* _WHAT TO WORK ON_: Copy word for word, please, the lines of the entries below running from the one containing "14. Other paths: in" to the one containing "Prior Instruction I-17615", both ends included.

INPUT RECORDS below:

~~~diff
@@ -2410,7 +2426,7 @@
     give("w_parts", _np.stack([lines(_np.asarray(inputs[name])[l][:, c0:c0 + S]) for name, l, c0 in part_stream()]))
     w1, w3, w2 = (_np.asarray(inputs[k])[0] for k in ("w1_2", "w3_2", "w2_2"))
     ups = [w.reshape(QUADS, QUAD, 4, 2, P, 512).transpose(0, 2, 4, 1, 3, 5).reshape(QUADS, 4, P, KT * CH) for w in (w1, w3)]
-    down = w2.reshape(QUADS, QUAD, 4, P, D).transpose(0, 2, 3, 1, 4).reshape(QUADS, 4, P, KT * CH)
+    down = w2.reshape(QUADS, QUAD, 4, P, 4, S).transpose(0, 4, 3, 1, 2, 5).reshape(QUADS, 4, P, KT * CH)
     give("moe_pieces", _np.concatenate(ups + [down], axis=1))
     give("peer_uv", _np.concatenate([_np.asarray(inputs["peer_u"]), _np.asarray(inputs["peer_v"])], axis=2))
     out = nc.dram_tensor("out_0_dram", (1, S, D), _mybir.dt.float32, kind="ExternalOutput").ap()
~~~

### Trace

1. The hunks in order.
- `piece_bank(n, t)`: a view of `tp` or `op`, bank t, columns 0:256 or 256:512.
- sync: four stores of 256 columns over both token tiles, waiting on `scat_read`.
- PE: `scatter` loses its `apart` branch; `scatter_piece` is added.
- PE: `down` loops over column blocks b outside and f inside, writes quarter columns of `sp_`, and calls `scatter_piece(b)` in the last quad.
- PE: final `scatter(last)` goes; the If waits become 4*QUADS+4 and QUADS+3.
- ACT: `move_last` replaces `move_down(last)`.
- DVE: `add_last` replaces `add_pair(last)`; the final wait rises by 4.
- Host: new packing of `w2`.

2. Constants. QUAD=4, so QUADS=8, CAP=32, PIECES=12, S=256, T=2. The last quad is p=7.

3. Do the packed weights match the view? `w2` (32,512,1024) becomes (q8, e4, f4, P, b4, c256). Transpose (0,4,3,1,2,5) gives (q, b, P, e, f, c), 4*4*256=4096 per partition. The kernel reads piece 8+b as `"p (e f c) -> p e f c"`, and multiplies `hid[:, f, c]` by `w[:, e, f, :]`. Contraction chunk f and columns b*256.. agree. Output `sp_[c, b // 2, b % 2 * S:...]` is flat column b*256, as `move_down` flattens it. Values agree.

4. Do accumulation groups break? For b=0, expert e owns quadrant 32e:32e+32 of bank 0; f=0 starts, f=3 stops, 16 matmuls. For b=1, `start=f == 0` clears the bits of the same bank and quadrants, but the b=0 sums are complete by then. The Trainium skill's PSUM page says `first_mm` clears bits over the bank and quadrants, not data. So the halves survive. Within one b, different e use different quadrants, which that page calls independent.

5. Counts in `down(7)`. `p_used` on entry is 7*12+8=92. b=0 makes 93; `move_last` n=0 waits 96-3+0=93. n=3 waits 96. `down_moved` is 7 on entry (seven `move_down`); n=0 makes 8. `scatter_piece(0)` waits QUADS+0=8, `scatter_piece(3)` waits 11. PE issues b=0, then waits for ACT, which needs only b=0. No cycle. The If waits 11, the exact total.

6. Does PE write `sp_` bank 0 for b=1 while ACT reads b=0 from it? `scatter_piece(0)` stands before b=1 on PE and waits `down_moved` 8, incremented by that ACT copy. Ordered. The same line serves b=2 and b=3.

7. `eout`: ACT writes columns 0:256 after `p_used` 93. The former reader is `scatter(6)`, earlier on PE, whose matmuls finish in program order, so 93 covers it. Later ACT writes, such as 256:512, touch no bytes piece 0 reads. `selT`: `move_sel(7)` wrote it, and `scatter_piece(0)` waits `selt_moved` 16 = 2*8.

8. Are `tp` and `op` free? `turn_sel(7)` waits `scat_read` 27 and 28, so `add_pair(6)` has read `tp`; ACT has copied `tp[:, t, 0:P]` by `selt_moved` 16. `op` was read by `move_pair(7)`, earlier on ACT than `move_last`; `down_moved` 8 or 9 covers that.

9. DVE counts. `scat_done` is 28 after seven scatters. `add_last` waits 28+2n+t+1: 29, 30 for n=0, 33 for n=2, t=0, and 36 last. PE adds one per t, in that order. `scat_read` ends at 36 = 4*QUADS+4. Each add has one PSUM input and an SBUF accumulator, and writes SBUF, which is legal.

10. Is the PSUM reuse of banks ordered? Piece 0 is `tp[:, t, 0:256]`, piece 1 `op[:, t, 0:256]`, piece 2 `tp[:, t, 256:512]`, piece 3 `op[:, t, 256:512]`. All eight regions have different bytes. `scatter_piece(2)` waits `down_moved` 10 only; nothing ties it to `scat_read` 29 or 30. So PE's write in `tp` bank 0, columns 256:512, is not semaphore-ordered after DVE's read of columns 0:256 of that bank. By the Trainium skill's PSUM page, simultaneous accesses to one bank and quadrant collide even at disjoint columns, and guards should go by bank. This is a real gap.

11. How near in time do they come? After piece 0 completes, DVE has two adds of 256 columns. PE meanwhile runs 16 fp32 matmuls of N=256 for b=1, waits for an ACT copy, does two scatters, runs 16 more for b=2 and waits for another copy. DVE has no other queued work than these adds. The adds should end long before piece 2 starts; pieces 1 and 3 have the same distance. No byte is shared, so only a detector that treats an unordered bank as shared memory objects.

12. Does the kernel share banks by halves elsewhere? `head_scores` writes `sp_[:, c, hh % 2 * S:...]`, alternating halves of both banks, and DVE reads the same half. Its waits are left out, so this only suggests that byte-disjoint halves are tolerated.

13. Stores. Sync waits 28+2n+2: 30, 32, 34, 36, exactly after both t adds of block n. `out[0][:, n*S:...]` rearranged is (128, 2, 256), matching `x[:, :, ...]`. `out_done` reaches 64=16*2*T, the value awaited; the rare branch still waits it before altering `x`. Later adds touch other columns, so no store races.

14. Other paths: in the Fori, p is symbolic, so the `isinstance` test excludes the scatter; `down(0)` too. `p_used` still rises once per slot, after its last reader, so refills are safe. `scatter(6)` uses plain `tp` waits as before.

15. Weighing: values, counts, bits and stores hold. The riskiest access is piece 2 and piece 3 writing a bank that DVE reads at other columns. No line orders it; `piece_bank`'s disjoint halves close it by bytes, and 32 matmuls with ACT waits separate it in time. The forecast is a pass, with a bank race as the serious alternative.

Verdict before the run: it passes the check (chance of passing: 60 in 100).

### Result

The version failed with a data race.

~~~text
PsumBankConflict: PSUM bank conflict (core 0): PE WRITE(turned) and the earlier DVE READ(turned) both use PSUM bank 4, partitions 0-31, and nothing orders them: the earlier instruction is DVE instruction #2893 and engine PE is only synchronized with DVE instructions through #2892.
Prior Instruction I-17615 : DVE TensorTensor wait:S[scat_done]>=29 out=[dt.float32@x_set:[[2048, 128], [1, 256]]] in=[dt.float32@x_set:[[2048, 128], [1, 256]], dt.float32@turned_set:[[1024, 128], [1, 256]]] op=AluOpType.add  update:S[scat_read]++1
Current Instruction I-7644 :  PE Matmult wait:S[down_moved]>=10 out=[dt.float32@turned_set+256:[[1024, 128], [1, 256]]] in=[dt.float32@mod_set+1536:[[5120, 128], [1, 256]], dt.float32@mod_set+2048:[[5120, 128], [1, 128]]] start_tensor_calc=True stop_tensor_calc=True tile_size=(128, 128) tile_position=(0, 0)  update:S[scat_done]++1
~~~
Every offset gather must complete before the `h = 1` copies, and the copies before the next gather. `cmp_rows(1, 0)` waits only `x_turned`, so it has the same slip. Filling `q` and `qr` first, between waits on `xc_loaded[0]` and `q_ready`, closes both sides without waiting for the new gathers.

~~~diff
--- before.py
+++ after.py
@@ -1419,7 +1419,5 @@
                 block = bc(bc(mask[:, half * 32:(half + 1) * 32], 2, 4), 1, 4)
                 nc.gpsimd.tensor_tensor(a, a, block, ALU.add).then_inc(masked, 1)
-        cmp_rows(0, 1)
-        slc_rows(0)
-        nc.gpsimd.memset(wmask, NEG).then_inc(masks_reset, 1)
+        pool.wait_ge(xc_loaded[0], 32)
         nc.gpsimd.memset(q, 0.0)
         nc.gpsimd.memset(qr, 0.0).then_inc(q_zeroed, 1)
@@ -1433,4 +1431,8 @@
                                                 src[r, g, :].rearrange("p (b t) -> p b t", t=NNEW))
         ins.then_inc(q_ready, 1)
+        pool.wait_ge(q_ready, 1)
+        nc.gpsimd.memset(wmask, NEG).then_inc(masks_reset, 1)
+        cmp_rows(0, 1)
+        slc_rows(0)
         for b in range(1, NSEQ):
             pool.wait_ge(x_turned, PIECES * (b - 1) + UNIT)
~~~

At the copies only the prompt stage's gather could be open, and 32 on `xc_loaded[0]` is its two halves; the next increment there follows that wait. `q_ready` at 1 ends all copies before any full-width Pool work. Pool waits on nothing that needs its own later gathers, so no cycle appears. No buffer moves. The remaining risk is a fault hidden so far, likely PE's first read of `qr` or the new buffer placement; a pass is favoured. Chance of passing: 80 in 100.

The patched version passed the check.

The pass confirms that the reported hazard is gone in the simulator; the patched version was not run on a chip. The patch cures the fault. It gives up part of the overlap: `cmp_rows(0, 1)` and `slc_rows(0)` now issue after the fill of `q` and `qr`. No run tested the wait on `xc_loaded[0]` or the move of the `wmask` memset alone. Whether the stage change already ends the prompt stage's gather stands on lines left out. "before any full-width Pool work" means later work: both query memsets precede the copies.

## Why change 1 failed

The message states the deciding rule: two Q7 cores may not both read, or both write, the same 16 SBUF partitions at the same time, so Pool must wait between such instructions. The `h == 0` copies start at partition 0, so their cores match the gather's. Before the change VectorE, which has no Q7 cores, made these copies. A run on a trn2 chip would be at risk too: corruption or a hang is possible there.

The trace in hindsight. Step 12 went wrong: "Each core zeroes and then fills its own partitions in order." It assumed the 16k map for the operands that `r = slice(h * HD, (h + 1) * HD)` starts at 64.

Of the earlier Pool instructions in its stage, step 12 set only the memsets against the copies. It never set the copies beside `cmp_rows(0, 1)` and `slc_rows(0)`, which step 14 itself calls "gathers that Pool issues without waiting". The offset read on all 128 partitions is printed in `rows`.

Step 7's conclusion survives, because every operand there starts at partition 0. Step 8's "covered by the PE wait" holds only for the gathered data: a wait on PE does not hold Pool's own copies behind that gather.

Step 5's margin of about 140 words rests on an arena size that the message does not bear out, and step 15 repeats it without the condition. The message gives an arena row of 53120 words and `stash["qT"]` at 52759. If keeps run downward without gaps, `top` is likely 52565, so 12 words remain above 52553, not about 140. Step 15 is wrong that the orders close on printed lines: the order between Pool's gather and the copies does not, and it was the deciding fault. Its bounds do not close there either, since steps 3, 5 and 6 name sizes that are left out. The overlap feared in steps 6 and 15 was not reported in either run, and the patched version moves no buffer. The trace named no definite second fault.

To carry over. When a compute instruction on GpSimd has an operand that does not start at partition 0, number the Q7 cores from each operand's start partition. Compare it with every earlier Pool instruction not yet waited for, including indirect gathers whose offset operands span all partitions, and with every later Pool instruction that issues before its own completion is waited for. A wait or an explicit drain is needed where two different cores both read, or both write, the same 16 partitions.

End of INPUT RECORDS.

* _TASK ANSWER_:
14. Other paths: in the Fori, p is symbolic, so the `isinstance` test excludes the scatter; `down(0)` too. `p_used` still rises once per slot, after its last reader, so refills are safe. `scatter(6)` uses plain `tp` waits as before.

15. Weighing: values, counts, bits and stores hold. The riskiest access is piece 2 and piece 3 writing a bank that DVE reads at other columns. No line orders it; `piece_bank`'s disjoint halves close it by bytes, and 32 matmuls with ACT waits separate it in time. The forecast is a pass, with a bank race as the serious alternative.

Verdict before the run: it passes the check (chance of passing: 60 in 100).

### Result

The version failed with a data race.

~~~text
PsumBankConflict: PSUM bank conflict (core 0): PE WRITE(turned) and the earlier DVE READ(turned) both use PSUM bank 4, partitions 0-31, and nothing orders them: the earlier instruction is DVE instruction #2893 and engine PE is only synchronized with DVE instructions through #2892.
Prior Instruction I-17615 : DVE TensorTensor wait:S[scat_done]>=29 out=[dt.float32@x_set:[[2048, 128], [1, 256]]] in=[dt.float32@x_set:[[2048, 128], [1, 256]], dt.float32@turned_set:[[1024, 128], [1, 256]]] op=AluOpType.add  update:S[scat_read]++1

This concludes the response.